Beginning with the first line, please return the entries exactly through the line that contains "U_MC = U_F + N_F", and leave out all later lines.

________________

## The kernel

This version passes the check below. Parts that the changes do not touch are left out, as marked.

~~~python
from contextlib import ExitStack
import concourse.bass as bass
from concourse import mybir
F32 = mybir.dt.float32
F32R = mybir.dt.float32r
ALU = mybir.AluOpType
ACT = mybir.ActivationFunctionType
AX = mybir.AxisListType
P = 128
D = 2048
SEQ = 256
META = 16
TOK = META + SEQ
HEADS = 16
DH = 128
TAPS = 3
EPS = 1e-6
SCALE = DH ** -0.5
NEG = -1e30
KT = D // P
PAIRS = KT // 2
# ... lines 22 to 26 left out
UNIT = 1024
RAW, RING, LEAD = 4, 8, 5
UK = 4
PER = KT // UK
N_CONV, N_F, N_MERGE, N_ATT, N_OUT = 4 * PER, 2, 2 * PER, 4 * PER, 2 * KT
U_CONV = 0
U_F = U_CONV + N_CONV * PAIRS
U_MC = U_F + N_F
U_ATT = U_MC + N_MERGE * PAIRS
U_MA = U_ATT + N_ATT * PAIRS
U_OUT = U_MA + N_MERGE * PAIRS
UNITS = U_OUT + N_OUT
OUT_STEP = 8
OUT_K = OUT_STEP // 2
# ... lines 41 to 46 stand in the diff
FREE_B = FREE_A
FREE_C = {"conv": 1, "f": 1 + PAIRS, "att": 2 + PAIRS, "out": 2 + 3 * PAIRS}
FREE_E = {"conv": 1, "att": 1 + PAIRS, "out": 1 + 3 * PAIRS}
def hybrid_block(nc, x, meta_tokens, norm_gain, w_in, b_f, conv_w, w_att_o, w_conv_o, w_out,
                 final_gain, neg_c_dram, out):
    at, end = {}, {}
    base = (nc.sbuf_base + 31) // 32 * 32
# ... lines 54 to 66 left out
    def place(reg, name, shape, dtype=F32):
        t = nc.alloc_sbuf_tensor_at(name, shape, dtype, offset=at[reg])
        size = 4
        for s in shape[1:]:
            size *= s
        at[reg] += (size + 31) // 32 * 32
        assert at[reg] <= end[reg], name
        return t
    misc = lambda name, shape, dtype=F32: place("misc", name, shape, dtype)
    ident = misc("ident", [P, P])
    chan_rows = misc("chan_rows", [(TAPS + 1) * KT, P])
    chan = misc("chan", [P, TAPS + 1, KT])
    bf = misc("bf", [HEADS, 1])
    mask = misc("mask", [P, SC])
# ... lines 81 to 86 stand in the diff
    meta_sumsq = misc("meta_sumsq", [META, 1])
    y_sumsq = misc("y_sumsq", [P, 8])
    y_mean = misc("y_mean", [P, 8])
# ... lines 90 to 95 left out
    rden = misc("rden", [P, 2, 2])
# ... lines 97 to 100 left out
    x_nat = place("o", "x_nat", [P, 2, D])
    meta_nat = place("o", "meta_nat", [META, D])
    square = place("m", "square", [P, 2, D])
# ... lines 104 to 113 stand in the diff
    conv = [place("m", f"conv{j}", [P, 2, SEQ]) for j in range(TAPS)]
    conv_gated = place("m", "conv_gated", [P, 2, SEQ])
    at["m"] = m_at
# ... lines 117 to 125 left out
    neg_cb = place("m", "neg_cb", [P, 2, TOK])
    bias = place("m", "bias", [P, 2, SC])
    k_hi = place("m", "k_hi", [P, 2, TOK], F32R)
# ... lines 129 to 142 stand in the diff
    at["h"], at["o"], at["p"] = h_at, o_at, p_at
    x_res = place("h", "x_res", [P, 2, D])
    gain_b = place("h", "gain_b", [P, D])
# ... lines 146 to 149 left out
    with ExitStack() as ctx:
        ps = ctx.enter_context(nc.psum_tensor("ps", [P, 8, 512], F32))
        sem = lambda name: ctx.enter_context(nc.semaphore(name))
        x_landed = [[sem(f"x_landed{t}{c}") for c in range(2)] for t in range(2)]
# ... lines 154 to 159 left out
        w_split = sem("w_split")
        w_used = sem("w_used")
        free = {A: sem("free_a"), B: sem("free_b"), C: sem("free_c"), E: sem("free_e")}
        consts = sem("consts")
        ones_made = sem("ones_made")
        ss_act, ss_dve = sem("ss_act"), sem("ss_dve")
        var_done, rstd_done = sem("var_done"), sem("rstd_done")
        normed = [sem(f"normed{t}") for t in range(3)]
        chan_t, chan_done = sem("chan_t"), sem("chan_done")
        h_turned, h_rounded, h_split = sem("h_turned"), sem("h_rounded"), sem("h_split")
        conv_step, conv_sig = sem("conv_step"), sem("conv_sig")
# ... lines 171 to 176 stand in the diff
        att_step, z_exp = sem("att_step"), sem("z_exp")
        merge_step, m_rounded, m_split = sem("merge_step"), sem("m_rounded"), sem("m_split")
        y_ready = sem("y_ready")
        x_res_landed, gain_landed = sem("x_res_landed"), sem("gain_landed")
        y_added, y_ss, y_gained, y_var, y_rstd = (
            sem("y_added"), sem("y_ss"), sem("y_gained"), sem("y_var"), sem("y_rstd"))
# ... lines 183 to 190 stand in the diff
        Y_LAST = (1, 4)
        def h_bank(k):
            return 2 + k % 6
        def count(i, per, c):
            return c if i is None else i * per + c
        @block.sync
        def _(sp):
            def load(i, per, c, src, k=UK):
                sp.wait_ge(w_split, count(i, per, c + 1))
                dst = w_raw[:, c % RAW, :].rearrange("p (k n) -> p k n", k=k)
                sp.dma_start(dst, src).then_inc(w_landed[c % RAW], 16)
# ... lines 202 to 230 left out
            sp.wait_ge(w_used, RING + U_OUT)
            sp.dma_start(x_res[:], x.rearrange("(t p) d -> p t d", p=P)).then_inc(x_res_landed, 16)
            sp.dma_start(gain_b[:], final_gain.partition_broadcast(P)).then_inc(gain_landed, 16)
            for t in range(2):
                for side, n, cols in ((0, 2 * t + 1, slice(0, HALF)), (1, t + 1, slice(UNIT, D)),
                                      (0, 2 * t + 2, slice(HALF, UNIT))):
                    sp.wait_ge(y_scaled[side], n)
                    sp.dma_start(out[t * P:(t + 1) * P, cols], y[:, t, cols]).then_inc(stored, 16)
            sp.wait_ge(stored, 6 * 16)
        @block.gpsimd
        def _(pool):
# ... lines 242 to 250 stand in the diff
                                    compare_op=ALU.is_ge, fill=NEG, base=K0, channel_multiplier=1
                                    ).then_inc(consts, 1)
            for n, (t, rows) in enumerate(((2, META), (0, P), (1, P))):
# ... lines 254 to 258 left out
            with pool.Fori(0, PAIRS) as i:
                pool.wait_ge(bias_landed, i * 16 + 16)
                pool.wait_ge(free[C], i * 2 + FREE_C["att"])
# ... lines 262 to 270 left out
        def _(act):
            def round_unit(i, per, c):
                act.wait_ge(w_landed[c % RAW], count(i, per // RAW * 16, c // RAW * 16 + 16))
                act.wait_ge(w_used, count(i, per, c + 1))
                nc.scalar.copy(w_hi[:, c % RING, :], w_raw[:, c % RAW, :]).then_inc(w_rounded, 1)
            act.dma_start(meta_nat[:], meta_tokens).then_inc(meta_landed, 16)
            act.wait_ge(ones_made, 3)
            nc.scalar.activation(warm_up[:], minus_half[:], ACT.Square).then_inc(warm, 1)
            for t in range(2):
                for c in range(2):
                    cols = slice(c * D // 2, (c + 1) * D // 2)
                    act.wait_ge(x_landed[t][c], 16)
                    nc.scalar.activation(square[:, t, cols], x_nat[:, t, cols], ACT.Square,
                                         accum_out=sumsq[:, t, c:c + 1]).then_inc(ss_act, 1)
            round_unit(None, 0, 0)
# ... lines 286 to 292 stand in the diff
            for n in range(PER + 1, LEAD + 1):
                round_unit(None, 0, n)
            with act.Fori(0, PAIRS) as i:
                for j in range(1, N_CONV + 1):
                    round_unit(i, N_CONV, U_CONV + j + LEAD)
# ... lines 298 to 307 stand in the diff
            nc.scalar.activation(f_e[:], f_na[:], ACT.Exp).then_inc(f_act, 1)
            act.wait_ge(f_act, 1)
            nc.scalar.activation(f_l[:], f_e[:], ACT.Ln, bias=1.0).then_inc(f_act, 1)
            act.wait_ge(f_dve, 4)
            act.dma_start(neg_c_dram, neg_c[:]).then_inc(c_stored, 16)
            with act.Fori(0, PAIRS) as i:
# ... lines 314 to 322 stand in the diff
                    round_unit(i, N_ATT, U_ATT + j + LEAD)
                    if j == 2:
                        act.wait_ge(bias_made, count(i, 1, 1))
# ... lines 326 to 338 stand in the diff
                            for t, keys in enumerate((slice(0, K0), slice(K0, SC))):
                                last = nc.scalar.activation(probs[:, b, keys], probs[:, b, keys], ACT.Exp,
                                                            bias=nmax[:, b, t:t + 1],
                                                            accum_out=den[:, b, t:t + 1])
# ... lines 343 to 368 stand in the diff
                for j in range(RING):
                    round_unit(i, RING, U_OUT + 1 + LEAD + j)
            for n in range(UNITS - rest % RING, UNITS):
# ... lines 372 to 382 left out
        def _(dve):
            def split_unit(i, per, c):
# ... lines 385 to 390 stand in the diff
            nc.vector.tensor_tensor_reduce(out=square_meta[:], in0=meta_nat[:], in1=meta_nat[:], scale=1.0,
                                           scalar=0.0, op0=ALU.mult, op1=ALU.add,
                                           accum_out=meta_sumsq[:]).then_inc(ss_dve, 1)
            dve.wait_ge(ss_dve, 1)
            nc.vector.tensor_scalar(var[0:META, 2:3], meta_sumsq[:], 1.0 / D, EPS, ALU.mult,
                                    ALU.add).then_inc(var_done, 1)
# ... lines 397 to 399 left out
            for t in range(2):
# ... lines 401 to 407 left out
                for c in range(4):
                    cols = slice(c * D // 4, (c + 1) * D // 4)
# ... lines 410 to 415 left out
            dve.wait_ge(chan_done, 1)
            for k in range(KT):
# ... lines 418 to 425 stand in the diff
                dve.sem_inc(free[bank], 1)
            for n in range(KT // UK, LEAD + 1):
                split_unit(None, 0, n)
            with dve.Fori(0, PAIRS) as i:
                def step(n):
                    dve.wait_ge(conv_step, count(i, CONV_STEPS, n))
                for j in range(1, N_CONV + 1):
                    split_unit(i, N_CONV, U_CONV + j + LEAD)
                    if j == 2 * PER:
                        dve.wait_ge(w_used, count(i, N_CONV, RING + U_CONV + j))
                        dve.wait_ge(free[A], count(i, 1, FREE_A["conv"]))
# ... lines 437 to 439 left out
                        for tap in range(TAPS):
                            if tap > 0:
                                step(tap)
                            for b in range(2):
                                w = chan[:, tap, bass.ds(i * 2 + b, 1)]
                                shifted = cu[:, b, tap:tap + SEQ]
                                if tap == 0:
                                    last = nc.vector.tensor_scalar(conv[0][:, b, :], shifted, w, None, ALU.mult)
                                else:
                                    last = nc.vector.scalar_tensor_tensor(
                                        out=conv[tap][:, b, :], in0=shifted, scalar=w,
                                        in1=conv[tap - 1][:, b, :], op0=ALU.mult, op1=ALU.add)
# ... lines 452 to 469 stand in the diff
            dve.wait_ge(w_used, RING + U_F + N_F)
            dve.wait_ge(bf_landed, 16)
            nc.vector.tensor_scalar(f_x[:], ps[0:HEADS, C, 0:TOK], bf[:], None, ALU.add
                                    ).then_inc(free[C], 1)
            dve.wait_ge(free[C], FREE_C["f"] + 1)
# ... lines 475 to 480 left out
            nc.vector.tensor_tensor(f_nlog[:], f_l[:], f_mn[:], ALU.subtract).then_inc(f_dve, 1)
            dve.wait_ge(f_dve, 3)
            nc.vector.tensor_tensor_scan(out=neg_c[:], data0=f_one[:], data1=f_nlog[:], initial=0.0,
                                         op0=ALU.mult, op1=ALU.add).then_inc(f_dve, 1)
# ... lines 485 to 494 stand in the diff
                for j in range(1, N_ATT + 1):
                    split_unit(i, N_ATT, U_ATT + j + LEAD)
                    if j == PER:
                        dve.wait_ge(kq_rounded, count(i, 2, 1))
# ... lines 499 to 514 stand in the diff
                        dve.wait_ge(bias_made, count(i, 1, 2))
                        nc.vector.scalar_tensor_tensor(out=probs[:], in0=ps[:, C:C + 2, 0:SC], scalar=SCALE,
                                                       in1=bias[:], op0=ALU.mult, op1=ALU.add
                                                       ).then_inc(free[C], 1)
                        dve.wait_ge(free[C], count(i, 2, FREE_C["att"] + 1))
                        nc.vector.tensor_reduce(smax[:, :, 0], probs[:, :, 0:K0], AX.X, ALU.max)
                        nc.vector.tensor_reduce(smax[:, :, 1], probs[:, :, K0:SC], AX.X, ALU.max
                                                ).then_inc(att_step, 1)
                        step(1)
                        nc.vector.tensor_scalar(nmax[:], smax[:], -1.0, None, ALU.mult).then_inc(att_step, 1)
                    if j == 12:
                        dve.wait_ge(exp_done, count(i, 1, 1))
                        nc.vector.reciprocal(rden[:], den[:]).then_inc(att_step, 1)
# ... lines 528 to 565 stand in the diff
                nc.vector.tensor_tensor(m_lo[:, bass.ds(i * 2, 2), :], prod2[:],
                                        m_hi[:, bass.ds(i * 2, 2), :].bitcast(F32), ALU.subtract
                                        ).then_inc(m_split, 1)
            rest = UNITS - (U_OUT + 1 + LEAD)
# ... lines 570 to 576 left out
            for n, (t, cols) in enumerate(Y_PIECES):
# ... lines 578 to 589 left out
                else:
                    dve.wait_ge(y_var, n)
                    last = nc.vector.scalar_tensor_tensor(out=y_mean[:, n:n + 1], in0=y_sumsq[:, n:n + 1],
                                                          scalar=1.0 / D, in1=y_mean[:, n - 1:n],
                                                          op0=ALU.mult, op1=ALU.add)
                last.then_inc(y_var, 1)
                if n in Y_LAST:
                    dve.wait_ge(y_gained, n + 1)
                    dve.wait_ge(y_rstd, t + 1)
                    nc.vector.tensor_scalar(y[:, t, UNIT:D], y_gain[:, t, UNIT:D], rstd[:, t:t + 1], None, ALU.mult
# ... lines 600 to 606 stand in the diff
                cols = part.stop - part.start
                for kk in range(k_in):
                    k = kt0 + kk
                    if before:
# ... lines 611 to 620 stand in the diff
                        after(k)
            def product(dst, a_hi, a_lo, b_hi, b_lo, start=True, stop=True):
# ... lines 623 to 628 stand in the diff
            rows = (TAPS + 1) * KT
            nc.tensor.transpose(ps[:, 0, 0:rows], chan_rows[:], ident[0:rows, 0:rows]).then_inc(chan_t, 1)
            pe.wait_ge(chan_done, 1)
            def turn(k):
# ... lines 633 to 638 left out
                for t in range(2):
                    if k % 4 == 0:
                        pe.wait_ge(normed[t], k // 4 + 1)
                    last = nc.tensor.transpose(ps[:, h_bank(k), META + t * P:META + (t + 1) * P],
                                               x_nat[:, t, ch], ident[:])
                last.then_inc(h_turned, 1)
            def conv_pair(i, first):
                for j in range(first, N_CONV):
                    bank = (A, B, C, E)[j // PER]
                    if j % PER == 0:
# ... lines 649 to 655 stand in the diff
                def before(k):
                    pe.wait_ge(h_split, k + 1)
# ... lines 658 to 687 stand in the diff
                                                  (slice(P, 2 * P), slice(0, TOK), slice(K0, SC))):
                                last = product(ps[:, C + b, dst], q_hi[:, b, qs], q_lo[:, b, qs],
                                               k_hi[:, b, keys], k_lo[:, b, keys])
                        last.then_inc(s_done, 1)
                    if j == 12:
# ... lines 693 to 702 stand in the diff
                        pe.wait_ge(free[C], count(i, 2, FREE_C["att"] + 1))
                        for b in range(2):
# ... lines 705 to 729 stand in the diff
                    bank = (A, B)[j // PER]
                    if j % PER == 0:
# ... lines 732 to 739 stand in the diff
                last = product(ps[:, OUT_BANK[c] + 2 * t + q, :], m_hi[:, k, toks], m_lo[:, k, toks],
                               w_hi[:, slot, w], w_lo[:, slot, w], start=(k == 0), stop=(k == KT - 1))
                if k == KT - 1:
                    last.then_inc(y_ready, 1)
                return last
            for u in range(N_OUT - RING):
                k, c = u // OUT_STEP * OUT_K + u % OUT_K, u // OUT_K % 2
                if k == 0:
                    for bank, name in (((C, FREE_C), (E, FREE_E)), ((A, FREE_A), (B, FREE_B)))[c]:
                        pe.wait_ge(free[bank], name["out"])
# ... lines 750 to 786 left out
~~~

________________

Exercise output –
## The kernel

This version passes the check below. Parts that the changes do not touch are left out, as marked.

~~~python
from contextlib import ExitStack
import concourse.bass as bass
from concourse import mybir
F32 = mybir.dt.float32
F32R = mybir.dt.float32r
ALU = mybir.AluOpType
ACT = mybir.ActivationFunctionType
AX = mybir.AxisListType
P = 128
D = 2048
SEQ = 256
META = 16
TOK = META + SEQ
HEADS = 16
DH = 128
TAPS = 3
EPS = 1e-6
SCALE = DH ** -0.5
NEG = -1e30
KT = D // P
PAIRS = KT // 2
# ... lines 22 to 26 left out
UNIT = 1024
RAW, RING, LEAD = 4, 8, 5
UK = 4
PER = KT // UK
N_CONV, N_F, N_MERGE, N_ATT, N_OUT = 4 * PER, 2, 2 * PER, 4 * PER, 2 * KT
U_CONV = 0
U_F = U_CONV + N_CONV * PAIRS
U_MC = U_F + N_F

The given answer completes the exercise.